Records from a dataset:
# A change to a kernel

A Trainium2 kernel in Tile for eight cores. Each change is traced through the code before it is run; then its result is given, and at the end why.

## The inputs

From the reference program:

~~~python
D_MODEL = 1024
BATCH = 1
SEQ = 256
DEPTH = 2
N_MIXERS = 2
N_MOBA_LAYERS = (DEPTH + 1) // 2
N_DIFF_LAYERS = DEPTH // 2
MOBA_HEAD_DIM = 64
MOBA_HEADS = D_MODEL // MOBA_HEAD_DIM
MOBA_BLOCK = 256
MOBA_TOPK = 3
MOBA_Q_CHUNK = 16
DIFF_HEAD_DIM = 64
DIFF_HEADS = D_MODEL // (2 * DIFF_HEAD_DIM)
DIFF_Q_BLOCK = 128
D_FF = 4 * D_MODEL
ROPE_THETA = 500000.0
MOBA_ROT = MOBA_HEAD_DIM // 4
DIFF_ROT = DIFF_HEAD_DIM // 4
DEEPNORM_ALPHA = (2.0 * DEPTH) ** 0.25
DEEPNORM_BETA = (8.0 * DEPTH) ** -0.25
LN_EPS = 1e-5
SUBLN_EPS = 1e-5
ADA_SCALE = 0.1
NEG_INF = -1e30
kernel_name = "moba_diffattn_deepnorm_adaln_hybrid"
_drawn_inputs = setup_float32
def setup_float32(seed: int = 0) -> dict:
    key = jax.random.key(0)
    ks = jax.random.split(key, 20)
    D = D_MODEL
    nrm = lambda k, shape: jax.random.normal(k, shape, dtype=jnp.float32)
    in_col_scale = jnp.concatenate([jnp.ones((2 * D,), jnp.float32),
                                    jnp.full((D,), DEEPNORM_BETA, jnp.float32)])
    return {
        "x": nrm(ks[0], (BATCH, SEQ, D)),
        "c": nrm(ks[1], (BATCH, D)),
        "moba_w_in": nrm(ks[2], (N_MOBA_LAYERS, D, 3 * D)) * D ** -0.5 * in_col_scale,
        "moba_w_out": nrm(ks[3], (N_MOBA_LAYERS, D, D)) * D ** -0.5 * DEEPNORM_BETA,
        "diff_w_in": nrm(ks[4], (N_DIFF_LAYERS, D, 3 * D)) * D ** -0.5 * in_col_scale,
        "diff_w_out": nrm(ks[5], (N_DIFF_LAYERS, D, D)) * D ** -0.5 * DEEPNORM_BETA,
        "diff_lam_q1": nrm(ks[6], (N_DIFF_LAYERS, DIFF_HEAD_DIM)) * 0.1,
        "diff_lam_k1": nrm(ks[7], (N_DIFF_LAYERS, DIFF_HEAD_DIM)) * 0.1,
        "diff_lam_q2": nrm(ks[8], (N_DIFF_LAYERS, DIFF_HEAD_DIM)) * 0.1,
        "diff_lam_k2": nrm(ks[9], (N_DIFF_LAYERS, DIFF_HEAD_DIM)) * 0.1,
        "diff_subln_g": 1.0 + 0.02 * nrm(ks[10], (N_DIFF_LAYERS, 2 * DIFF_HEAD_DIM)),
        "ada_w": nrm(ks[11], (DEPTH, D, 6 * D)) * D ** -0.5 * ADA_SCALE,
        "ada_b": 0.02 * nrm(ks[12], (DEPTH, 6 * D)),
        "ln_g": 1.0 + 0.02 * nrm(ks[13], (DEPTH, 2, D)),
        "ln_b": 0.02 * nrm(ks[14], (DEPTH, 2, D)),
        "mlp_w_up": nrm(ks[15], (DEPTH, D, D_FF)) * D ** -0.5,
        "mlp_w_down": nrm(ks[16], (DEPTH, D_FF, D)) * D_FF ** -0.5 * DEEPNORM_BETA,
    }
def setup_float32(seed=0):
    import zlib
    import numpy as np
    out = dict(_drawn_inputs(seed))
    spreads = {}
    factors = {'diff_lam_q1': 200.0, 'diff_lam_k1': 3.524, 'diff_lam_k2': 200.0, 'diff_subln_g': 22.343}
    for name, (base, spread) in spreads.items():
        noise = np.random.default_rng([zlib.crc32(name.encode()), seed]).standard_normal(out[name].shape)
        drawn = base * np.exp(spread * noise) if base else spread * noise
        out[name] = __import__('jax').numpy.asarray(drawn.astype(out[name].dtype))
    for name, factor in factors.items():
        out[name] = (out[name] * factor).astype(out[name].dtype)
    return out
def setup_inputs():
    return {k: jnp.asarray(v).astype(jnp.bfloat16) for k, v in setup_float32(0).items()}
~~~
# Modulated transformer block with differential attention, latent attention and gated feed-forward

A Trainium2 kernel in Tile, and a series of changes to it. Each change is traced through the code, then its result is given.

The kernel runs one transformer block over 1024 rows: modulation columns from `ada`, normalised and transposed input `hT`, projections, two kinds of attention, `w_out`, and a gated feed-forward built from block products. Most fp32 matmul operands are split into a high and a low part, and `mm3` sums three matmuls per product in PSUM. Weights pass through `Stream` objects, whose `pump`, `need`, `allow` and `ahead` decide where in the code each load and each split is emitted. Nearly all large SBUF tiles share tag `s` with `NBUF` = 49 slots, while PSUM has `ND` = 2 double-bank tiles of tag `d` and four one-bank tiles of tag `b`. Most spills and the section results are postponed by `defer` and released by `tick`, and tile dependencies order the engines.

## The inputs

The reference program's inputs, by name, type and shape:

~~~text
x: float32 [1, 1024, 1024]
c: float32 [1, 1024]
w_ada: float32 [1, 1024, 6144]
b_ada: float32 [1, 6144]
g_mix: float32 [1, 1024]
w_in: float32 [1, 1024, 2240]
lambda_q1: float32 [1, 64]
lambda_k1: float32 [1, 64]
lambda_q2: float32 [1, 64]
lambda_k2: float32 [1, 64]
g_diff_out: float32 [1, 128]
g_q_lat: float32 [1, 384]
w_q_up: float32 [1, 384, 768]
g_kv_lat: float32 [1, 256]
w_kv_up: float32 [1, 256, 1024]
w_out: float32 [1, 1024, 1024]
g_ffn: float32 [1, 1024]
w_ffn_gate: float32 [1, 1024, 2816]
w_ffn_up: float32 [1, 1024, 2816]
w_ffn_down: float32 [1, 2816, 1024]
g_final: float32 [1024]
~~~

YOUR GOAL
Retype, exactly and in full, the lines above from the one containing "g_mix: float32 [1, 1024]" through the one containing "w_q_up: float32 [1, 384, 768]".

YOUR SOLUTION
g_mix: float32 [1, 1024]
w_in: float32 [1, 1024, 2240]
lambda_q1: float32 [1, 64]
lambda_k1: float32 [1, 64]
lambda_q2: float32 [1, 64]
lambda_k2: float32 [1, 64]
g_diff_out: float32 [1, 128]
g_q_lat: float32 [1, 384]
w_q_up: float32 [1, 384, 768]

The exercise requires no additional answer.